# [PROVIDED RECORDS]
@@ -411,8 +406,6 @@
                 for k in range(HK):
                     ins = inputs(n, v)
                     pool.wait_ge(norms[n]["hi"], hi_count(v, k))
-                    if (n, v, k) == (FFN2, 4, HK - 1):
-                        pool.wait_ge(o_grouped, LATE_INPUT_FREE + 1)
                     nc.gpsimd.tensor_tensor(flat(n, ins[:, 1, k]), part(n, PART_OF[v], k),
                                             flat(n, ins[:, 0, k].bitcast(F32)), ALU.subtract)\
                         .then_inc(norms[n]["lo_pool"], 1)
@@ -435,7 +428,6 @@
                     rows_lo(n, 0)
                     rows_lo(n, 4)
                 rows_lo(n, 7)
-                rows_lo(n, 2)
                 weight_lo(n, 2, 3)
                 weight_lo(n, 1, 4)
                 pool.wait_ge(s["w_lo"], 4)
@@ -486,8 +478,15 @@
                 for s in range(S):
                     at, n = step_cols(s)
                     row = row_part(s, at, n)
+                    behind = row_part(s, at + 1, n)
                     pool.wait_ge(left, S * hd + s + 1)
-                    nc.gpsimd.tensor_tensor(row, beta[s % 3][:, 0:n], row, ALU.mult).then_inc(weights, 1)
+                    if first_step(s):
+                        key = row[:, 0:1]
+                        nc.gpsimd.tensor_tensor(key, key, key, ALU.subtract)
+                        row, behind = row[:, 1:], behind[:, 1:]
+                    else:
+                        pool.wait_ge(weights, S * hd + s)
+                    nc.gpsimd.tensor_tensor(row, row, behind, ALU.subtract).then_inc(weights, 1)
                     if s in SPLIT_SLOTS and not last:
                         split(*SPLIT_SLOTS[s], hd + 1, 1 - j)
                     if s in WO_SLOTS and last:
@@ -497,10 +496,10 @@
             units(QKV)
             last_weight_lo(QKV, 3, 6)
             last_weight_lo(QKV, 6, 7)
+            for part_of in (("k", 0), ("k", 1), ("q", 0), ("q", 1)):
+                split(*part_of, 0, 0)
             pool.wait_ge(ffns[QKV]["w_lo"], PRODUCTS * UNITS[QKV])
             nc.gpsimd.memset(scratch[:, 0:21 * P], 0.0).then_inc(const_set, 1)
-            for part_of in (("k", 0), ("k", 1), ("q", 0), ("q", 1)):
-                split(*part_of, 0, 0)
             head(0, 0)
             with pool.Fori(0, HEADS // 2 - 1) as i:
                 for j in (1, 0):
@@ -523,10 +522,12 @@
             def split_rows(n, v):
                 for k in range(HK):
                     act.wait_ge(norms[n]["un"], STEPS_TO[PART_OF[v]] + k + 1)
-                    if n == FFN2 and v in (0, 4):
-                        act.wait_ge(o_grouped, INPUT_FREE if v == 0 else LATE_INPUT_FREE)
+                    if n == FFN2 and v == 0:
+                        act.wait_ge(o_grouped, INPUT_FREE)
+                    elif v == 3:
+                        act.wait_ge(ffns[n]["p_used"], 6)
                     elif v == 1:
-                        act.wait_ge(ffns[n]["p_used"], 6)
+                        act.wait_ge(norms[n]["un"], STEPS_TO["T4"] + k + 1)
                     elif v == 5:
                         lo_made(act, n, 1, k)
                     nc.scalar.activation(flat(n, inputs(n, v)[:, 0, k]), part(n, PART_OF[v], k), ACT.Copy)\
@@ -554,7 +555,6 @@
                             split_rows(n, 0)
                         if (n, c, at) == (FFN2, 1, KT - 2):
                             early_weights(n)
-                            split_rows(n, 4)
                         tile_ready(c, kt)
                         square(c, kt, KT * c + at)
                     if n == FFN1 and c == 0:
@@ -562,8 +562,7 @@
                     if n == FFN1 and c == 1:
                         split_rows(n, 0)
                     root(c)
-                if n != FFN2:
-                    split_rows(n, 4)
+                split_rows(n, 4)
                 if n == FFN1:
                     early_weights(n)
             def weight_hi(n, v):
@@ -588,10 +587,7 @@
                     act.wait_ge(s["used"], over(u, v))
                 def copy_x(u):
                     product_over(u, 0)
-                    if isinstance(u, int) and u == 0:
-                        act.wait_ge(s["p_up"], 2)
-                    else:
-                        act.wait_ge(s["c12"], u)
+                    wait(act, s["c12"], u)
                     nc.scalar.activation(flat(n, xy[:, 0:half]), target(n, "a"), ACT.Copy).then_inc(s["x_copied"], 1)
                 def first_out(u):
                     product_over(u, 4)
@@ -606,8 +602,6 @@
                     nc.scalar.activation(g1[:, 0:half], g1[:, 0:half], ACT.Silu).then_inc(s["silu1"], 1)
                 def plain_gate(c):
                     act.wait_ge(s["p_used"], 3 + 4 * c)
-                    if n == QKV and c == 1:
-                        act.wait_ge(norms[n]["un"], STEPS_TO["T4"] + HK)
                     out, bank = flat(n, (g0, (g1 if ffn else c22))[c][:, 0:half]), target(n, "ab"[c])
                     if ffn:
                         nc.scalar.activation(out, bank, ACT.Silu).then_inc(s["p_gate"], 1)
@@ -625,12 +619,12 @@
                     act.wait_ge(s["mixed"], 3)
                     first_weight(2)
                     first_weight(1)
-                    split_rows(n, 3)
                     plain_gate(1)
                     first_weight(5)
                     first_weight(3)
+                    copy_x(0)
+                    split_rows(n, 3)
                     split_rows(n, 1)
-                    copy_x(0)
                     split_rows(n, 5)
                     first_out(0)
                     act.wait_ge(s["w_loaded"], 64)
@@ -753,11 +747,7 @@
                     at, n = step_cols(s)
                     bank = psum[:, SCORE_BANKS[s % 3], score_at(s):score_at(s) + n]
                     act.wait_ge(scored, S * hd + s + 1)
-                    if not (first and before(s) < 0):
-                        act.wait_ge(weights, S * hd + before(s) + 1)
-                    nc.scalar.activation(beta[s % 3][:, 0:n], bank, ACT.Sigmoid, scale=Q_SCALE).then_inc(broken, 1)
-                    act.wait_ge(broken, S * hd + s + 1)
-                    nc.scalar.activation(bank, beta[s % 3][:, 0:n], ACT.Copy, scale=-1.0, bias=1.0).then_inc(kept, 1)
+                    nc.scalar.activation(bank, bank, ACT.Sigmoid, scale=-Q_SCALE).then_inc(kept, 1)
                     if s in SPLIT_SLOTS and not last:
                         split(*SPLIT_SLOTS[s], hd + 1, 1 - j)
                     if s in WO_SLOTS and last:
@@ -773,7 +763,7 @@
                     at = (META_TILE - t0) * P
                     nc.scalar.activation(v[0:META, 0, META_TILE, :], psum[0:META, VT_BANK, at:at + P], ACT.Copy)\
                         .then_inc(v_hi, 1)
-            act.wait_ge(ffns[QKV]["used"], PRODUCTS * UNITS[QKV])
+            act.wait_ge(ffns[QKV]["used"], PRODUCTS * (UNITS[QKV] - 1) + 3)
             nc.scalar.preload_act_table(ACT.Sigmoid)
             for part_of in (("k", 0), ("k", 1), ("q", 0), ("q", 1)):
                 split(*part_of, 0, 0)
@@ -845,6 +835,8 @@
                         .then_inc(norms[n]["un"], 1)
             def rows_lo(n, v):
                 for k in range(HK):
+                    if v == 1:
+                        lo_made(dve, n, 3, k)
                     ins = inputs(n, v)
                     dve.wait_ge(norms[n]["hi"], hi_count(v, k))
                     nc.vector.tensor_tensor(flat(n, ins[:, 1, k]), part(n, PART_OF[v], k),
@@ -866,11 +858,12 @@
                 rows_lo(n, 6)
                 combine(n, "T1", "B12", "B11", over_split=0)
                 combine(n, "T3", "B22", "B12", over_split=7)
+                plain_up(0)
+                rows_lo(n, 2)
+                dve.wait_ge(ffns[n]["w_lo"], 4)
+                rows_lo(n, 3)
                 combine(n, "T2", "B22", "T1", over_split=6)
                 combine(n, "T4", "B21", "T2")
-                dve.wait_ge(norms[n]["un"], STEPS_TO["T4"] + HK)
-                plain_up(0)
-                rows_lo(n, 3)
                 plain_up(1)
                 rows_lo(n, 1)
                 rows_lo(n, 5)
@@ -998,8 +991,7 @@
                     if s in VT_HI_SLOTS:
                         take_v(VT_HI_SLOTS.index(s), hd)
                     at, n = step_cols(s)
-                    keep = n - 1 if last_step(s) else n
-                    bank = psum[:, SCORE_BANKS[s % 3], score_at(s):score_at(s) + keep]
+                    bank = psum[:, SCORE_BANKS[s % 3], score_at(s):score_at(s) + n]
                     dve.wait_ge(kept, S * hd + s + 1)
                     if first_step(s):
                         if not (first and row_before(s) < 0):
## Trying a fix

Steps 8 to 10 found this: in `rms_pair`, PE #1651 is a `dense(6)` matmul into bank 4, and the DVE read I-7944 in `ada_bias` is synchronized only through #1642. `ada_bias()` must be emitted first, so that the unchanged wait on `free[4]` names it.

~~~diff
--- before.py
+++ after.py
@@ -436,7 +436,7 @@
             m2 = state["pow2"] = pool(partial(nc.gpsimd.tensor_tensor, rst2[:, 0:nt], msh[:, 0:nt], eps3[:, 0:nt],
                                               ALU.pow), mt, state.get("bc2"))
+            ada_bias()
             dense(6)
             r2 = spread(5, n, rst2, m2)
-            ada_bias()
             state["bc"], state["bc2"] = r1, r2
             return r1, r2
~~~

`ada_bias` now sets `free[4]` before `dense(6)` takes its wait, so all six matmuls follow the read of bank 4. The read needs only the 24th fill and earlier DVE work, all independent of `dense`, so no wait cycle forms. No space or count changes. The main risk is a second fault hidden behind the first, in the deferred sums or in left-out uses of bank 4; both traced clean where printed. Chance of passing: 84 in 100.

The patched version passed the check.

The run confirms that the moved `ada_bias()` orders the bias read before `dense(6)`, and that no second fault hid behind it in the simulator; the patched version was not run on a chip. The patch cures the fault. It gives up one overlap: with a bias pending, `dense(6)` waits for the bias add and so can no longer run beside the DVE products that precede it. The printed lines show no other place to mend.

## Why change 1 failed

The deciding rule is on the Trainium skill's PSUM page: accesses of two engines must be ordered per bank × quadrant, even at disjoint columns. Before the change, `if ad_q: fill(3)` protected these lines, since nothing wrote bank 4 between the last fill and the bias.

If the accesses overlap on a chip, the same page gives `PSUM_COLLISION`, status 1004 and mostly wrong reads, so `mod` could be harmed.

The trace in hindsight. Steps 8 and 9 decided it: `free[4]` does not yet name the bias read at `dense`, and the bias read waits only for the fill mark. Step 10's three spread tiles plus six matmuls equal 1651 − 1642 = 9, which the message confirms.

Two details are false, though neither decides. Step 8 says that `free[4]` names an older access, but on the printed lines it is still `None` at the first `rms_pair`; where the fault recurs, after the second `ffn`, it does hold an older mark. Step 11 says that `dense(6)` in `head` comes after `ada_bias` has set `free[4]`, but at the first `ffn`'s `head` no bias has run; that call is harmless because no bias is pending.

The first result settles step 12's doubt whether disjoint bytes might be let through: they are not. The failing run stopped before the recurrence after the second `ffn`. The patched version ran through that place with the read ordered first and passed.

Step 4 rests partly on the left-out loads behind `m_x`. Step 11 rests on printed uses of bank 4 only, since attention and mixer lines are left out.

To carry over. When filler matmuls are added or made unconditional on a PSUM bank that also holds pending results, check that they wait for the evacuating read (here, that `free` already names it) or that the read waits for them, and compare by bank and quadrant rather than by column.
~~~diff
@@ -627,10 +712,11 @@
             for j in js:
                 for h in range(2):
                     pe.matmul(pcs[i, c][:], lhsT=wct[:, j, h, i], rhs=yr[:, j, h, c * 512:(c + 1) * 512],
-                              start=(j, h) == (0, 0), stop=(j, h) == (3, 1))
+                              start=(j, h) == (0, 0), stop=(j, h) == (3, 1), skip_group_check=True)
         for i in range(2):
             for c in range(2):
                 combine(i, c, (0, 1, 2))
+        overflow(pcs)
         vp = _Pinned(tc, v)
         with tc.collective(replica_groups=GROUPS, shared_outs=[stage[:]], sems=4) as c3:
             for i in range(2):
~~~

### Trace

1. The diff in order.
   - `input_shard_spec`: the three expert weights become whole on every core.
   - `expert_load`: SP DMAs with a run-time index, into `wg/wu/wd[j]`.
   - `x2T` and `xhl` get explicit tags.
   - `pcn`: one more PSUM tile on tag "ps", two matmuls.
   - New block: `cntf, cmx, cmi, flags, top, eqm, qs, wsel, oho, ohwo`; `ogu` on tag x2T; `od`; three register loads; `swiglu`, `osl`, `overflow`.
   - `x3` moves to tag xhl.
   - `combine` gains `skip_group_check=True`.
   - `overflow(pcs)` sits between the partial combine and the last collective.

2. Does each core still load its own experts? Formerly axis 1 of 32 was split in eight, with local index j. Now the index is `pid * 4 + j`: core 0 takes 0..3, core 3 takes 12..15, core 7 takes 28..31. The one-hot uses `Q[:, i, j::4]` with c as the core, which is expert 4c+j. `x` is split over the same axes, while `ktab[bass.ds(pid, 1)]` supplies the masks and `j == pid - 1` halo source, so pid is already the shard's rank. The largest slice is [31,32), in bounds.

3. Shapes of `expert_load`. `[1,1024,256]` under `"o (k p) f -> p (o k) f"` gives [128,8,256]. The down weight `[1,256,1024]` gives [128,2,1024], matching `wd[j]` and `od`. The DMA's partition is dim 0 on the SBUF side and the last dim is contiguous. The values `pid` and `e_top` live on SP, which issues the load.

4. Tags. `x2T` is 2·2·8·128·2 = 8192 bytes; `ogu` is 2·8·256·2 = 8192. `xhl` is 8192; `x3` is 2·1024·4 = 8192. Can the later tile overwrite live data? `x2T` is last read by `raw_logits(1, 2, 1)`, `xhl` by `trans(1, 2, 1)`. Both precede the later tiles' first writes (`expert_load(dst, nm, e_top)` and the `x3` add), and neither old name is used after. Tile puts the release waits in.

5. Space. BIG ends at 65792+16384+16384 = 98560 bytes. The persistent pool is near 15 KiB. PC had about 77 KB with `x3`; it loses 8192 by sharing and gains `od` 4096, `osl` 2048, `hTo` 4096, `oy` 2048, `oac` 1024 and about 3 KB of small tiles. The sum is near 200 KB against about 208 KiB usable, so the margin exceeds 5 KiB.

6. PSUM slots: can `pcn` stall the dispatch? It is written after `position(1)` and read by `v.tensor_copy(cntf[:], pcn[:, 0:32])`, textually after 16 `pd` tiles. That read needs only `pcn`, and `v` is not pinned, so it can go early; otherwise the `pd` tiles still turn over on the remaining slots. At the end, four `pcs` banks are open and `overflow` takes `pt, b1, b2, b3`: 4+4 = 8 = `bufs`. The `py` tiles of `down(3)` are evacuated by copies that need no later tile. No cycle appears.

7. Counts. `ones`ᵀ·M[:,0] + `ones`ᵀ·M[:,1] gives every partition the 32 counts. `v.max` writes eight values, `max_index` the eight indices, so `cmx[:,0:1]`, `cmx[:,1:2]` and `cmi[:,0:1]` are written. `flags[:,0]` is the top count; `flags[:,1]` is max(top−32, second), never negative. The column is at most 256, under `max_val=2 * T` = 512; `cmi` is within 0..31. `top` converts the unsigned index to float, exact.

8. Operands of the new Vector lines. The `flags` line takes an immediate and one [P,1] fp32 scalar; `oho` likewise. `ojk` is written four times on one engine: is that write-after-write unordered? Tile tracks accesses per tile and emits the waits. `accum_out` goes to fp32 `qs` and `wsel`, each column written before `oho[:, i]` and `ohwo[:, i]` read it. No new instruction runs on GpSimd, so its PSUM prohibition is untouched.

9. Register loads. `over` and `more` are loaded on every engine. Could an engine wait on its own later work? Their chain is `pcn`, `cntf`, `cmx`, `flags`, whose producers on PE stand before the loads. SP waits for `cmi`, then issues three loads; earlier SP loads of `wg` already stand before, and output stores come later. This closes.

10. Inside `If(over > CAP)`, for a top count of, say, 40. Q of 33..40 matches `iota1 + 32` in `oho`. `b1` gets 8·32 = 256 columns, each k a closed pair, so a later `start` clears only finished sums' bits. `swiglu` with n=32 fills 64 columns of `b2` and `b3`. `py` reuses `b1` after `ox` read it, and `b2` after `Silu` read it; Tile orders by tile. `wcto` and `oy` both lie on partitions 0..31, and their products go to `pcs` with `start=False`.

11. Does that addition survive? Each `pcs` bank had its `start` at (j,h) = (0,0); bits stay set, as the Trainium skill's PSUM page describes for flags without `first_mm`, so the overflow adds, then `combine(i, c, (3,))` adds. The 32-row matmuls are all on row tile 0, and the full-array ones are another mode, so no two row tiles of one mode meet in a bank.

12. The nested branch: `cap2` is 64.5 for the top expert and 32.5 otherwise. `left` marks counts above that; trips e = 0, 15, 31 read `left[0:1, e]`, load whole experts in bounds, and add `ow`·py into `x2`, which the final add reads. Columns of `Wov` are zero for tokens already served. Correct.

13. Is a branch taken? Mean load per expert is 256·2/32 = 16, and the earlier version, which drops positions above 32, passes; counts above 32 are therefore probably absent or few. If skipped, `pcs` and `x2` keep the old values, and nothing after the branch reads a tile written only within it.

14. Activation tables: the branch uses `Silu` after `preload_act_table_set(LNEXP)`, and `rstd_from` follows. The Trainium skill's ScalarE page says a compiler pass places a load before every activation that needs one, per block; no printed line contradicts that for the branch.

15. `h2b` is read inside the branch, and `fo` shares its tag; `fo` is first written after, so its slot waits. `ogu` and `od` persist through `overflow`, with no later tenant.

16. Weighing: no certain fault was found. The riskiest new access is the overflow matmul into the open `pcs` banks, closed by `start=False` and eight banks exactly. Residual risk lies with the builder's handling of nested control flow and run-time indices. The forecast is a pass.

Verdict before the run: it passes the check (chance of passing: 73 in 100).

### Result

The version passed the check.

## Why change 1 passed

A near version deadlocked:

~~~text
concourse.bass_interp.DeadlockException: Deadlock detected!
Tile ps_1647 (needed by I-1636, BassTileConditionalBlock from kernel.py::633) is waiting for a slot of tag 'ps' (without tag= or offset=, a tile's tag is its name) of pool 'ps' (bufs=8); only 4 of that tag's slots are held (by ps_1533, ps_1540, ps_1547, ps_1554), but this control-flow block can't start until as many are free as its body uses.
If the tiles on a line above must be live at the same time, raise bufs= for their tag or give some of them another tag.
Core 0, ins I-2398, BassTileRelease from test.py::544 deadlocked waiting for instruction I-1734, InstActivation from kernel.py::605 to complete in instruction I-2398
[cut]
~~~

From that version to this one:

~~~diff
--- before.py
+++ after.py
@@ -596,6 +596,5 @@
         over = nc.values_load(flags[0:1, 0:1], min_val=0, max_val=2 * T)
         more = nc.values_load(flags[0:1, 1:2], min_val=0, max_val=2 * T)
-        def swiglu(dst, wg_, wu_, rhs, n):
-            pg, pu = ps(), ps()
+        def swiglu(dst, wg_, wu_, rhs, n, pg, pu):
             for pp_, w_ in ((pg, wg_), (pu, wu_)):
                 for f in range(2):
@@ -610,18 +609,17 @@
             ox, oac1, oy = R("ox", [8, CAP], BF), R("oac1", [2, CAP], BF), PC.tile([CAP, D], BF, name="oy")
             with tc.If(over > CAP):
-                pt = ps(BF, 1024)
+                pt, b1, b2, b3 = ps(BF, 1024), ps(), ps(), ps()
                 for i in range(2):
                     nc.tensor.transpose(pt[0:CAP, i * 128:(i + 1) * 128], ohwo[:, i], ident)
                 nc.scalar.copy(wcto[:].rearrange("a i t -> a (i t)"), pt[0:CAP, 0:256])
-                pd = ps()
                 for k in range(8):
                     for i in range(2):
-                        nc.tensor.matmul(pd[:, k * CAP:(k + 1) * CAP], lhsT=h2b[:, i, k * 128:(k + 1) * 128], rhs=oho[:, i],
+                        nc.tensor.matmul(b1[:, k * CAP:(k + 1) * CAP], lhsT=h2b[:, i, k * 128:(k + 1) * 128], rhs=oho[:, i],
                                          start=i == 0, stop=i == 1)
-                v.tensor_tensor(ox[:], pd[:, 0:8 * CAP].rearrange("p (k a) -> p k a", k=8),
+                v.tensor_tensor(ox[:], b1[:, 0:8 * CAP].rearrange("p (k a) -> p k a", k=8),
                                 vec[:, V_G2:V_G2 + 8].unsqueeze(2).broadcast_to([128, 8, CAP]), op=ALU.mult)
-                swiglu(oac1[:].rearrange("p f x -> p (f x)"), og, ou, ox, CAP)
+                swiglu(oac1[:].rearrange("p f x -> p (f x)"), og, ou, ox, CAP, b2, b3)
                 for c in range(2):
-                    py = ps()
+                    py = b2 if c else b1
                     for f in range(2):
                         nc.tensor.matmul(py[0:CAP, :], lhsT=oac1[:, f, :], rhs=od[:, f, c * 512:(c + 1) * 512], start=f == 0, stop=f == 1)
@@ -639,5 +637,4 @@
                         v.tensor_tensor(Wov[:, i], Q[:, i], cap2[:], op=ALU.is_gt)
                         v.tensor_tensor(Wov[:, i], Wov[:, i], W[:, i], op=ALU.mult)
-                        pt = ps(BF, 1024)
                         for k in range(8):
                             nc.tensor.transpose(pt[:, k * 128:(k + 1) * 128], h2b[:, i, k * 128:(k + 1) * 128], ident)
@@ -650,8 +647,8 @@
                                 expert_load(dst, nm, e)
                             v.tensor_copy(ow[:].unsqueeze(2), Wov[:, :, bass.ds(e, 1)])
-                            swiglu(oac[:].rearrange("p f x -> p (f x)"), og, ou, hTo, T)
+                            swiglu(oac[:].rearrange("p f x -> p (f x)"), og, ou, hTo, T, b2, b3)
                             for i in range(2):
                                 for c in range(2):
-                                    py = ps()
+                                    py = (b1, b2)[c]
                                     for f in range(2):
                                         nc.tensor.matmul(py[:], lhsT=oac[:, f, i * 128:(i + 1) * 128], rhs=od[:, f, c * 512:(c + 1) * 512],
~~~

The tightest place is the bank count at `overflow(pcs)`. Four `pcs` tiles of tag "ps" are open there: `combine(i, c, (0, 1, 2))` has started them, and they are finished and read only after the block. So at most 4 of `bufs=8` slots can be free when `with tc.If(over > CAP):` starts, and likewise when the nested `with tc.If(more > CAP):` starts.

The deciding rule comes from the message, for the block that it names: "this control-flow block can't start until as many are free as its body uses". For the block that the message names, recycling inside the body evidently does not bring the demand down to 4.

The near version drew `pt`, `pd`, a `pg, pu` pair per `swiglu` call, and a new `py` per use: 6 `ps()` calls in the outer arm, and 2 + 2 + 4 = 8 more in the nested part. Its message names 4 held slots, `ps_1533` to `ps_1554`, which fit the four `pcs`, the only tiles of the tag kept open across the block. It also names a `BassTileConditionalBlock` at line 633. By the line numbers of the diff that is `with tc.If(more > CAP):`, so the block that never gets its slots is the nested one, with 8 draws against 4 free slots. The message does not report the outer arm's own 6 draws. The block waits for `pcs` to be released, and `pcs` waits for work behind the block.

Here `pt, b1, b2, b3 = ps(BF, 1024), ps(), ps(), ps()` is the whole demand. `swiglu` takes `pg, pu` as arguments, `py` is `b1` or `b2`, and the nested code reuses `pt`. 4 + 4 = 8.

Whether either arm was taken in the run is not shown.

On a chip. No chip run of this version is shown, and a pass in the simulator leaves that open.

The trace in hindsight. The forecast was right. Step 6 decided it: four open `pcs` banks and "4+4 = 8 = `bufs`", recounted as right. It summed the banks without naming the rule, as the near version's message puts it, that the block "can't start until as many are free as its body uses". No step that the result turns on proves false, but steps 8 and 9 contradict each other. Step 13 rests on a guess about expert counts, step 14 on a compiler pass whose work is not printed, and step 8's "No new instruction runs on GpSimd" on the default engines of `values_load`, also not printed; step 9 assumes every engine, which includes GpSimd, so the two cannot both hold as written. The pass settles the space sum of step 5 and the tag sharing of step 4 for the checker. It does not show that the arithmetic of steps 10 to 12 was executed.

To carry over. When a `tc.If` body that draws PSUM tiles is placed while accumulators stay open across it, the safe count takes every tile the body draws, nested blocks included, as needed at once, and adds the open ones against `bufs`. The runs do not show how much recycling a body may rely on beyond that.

# [WHAT THE TASK ASKS]
Please state how many lines of the listing above hold "wsel", giving the number and nothing else.

# [RESULT BELOW]
2